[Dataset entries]
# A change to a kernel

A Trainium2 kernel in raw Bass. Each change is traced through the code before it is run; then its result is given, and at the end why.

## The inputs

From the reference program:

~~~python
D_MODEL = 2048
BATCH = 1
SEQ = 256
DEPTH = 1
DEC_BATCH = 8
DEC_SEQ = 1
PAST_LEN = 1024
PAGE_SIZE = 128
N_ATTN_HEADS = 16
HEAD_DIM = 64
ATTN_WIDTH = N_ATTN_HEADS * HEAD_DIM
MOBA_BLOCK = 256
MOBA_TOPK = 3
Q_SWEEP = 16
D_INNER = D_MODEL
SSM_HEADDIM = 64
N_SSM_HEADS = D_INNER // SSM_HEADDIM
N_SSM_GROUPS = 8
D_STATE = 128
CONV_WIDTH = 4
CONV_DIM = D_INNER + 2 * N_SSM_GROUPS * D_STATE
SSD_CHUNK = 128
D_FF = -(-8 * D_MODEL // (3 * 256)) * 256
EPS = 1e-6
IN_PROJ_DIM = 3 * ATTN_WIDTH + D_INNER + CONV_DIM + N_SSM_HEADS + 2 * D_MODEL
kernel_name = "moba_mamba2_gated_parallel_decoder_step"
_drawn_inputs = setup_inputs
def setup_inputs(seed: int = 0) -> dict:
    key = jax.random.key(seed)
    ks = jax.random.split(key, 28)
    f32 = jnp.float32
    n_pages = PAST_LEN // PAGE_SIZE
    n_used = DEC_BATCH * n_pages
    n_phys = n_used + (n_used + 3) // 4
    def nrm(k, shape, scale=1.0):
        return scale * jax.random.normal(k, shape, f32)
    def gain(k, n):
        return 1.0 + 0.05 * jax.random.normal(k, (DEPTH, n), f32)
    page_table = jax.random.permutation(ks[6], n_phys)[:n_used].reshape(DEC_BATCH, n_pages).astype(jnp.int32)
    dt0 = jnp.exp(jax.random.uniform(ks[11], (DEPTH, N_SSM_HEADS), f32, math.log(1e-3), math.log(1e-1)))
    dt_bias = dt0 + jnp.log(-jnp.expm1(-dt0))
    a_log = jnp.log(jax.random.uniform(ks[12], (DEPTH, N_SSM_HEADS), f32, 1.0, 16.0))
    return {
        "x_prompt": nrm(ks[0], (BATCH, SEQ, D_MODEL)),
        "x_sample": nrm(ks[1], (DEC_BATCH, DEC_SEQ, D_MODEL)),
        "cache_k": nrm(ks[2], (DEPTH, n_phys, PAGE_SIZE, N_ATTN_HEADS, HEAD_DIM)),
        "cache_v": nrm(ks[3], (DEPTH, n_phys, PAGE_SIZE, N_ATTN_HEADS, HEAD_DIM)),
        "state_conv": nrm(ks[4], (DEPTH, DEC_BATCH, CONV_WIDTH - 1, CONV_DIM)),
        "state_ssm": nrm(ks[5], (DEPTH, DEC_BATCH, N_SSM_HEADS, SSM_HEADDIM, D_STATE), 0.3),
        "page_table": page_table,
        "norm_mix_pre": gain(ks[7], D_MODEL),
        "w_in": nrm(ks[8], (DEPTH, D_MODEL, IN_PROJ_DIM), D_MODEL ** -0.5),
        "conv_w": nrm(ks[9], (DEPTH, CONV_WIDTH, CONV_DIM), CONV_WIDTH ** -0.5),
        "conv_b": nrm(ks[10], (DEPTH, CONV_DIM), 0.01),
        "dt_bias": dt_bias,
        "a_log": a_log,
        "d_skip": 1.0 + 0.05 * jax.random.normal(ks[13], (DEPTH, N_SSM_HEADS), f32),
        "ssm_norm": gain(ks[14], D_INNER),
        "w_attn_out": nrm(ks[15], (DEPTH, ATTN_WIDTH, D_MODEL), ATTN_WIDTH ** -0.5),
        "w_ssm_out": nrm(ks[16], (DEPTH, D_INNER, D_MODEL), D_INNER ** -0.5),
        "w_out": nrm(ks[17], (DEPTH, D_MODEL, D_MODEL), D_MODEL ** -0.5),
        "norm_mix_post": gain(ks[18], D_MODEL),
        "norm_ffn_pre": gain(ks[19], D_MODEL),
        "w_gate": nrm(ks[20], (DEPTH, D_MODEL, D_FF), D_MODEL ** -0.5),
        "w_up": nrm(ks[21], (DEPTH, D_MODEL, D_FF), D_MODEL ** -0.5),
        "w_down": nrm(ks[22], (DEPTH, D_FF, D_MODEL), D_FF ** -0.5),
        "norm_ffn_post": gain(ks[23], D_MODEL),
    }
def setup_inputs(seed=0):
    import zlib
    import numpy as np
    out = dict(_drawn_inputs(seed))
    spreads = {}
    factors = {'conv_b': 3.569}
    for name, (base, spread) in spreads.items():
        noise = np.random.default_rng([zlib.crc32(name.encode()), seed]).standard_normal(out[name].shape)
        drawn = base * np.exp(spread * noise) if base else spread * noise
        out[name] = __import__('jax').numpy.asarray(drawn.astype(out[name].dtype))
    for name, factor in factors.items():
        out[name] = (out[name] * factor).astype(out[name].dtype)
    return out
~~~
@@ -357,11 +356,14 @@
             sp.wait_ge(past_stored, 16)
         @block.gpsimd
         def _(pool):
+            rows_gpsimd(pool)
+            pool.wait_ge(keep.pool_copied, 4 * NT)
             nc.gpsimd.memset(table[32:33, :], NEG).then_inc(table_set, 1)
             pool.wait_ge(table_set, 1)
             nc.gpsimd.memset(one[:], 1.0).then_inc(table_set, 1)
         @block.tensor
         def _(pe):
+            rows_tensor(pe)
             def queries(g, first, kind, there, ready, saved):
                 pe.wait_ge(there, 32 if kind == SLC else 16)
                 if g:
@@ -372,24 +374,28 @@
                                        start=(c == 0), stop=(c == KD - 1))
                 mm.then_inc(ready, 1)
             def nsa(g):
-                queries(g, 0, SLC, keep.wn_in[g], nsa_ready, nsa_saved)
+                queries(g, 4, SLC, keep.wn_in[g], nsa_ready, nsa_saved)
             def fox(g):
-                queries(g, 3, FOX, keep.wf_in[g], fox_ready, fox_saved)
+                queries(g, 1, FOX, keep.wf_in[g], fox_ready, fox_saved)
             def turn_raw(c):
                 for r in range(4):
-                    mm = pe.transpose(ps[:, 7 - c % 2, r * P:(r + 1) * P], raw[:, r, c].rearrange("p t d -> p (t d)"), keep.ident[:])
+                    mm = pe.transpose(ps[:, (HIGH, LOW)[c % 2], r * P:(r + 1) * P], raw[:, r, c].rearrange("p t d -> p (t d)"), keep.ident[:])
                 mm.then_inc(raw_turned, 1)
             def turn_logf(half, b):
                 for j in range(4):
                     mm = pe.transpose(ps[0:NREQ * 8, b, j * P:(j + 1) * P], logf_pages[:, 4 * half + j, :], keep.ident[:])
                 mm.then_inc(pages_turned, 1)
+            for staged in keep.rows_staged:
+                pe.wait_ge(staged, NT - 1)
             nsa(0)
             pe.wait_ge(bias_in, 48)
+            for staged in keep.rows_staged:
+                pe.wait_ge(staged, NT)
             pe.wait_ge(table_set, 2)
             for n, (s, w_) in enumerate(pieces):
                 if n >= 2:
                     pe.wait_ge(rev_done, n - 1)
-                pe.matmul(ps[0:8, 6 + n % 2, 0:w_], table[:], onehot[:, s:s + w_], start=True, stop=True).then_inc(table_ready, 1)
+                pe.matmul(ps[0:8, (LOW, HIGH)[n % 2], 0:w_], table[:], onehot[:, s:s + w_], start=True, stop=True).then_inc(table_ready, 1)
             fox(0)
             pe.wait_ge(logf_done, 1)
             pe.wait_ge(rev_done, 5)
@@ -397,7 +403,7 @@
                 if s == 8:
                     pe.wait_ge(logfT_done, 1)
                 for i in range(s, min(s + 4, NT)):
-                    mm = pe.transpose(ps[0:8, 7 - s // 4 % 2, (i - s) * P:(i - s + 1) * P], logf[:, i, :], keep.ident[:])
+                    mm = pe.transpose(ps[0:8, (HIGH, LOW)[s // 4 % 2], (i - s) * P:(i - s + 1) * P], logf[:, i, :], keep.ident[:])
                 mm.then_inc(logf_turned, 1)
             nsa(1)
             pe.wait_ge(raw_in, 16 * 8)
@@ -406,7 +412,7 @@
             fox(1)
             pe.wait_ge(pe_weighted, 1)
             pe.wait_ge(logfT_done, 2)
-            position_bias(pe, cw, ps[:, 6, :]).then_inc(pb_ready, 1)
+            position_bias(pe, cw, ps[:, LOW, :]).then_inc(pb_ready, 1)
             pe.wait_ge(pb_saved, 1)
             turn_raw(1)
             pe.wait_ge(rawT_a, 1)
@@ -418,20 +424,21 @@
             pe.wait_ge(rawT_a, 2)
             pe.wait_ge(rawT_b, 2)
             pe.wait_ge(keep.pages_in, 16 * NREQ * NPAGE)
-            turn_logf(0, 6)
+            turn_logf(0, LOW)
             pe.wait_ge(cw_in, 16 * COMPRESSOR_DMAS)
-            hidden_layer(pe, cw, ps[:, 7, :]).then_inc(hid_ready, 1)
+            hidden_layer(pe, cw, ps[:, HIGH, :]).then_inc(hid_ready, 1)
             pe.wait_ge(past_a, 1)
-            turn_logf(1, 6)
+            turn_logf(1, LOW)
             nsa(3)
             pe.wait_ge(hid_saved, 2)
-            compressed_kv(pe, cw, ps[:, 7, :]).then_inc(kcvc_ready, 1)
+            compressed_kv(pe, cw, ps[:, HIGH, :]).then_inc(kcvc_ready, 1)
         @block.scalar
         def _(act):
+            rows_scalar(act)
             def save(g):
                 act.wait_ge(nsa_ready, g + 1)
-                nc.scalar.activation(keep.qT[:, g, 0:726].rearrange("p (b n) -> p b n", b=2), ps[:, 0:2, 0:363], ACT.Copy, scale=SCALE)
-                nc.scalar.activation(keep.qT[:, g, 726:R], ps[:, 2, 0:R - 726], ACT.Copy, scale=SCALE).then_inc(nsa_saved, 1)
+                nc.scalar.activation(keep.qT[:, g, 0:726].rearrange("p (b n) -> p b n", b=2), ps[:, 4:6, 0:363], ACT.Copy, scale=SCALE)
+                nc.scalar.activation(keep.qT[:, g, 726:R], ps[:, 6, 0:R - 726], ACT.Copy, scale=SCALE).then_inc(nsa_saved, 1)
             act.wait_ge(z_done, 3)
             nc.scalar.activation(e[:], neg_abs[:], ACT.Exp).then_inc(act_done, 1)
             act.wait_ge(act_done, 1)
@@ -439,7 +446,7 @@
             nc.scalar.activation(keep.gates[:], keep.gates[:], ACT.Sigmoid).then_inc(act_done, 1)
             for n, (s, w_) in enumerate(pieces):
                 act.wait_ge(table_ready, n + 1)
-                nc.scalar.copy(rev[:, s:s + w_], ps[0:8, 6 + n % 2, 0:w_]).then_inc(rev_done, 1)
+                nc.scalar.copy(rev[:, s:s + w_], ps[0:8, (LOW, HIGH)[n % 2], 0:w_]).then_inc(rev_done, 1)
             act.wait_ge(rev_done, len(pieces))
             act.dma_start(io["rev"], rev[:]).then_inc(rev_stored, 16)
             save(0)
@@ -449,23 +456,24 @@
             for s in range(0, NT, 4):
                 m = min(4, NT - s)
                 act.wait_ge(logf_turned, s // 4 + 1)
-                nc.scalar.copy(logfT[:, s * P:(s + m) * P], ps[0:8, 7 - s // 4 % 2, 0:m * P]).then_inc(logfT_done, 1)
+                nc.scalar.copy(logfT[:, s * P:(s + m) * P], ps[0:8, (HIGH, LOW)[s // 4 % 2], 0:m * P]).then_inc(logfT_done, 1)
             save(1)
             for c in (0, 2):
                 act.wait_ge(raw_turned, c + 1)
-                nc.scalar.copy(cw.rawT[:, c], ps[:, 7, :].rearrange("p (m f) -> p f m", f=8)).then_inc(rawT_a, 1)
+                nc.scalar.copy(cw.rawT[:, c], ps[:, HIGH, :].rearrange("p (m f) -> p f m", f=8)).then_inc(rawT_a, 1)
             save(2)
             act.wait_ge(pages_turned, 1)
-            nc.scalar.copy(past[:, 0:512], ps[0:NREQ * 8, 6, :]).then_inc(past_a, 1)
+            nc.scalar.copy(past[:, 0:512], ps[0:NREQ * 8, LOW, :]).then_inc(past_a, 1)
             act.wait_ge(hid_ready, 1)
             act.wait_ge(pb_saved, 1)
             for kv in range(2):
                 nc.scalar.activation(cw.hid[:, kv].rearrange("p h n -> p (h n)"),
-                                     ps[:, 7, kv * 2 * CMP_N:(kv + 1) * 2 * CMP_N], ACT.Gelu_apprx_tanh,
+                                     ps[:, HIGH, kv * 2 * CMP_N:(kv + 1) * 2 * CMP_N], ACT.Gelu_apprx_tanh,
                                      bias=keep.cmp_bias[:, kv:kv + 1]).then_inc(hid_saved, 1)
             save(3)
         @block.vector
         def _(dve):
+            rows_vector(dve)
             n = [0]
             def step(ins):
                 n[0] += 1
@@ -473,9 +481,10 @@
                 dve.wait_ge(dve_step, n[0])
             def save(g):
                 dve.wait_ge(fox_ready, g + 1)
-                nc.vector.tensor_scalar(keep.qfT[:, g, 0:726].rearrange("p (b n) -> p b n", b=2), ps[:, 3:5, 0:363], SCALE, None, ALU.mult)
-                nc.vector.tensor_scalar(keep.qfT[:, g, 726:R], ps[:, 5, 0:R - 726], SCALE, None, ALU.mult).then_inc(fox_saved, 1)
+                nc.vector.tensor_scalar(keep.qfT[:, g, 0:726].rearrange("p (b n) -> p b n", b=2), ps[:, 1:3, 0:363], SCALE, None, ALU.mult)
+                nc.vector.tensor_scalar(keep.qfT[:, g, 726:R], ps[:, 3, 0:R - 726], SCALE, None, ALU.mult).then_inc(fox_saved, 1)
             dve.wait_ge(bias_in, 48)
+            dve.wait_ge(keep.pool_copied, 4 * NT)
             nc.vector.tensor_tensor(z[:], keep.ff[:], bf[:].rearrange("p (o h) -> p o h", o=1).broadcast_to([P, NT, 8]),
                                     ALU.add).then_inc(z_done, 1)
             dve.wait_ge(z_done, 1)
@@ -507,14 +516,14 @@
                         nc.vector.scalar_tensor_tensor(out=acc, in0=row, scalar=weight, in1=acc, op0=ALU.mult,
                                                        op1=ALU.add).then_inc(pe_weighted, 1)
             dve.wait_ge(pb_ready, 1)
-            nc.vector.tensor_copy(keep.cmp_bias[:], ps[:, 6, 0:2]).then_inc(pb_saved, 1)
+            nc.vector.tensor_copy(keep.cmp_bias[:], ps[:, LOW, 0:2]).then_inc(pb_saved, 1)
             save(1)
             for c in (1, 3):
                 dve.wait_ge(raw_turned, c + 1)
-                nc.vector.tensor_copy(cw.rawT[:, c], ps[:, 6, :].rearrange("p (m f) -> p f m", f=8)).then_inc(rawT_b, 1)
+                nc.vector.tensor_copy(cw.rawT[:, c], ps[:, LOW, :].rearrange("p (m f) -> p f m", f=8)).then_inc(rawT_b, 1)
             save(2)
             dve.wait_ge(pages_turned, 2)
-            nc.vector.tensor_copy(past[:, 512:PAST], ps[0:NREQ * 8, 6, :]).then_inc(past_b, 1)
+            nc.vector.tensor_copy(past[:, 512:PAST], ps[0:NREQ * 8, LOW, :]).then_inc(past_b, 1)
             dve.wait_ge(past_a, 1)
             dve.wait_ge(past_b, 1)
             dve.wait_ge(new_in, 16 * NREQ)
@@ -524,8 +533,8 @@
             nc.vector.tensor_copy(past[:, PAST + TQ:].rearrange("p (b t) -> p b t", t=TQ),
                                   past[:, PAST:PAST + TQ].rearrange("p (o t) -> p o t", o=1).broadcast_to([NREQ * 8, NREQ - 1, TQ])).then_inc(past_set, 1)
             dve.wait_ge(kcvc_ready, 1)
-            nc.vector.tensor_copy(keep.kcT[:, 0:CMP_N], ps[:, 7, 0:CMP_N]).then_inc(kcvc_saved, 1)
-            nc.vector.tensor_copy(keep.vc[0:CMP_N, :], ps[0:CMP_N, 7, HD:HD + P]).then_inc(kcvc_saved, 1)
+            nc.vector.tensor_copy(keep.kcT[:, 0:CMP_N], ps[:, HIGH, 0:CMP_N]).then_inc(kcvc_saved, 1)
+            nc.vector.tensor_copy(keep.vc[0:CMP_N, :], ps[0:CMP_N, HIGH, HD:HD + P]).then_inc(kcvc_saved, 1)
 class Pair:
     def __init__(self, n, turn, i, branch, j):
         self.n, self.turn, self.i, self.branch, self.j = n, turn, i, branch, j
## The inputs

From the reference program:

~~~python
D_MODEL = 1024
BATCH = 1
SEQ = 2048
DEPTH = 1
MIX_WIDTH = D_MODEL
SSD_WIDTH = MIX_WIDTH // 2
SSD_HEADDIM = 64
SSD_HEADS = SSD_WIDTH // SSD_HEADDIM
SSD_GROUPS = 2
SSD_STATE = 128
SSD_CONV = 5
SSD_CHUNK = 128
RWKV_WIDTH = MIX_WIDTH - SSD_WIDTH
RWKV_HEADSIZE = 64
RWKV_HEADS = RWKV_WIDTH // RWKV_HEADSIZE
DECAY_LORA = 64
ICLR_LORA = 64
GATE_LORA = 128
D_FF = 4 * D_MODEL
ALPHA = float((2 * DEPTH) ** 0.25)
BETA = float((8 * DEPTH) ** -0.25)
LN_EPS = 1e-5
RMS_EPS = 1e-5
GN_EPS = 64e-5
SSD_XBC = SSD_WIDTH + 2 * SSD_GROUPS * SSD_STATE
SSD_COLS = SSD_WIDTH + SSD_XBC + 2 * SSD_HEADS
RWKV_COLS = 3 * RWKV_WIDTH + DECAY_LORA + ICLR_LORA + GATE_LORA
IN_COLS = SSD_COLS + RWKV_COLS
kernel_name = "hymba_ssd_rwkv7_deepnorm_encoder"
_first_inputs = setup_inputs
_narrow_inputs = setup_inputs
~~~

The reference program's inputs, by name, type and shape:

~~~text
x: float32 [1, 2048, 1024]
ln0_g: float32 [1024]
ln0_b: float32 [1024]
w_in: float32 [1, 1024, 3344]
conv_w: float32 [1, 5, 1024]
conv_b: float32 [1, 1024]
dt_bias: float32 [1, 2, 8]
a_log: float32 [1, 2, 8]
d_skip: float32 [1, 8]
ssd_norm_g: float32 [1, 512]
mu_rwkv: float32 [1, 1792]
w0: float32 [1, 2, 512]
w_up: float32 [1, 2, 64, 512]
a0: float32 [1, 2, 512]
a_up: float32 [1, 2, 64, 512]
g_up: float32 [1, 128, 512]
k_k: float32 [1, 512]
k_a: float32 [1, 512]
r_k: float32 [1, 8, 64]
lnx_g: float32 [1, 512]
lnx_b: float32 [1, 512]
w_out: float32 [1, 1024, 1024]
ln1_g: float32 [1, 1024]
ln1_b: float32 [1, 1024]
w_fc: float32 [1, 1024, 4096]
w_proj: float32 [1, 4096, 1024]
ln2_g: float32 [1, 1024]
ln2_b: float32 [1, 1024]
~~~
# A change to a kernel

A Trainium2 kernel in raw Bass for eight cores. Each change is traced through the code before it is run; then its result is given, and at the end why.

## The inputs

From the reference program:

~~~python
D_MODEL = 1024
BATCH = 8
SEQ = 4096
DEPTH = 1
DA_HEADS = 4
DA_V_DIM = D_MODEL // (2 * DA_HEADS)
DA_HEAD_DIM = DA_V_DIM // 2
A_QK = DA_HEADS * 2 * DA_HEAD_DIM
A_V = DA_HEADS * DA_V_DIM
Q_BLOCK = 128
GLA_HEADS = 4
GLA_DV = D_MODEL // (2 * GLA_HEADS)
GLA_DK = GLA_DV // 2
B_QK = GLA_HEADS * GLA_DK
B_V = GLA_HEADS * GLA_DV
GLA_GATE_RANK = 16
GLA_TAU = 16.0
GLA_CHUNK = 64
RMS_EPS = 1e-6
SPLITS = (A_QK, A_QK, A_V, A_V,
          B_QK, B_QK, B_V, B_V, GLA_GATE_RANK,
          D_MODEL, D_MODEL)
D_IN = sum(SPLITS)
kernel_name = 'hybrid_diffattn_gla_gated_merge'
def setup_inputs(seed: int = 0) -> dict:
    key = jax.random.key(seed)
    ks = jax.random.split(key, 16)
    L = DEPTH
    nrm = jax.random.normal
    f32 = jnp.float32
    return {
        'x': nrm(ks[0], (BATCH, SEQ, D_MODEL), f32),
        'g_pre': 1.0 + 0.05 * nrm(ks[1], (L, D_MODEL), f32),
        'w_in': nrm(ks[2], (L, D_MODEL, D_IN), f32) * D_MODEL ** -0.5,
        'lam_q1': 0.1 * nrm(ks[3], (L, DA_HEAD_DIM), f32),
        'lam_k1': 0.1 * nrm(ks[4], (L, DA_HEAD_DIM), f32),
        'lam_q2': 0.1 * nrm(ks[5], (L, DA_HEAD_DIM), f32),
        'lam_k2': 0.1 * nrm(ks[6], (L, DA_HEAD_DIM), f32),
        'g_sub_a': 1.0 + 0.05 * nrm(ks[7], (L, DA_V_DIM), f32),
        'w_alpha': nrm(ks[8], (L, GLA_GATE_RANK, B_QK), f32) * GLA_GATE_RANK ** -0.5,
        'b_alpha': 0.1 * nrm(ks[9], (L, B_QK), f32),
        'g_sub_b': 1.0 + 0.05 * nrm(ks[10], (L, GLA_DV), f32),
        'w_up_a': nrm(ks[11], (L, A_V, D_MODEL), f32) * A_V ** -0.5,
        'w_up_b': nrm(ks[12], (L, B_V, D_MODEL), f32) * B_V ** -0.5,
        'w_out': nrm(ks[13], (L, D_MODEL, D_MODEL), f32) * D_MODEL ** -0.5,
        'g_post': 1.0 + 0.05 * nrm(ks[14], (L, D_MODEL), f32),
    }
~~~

WHAT THE TASK REQUIRES: If the word "uniform" is on a line above, return that line.

ANSWER FOR THE TASK:
    dt0 = jnp.exp(jax.random.uniform(ks[11], (DEPTH, N_SSM_HEADS), f32, math.log(1e-3), math.log(1e-1)))
    a_log = jnp.log(jax.random.uniform(ks[12], (DEPTH, N_SSM_HEADS), f32, 1.0, 16.0))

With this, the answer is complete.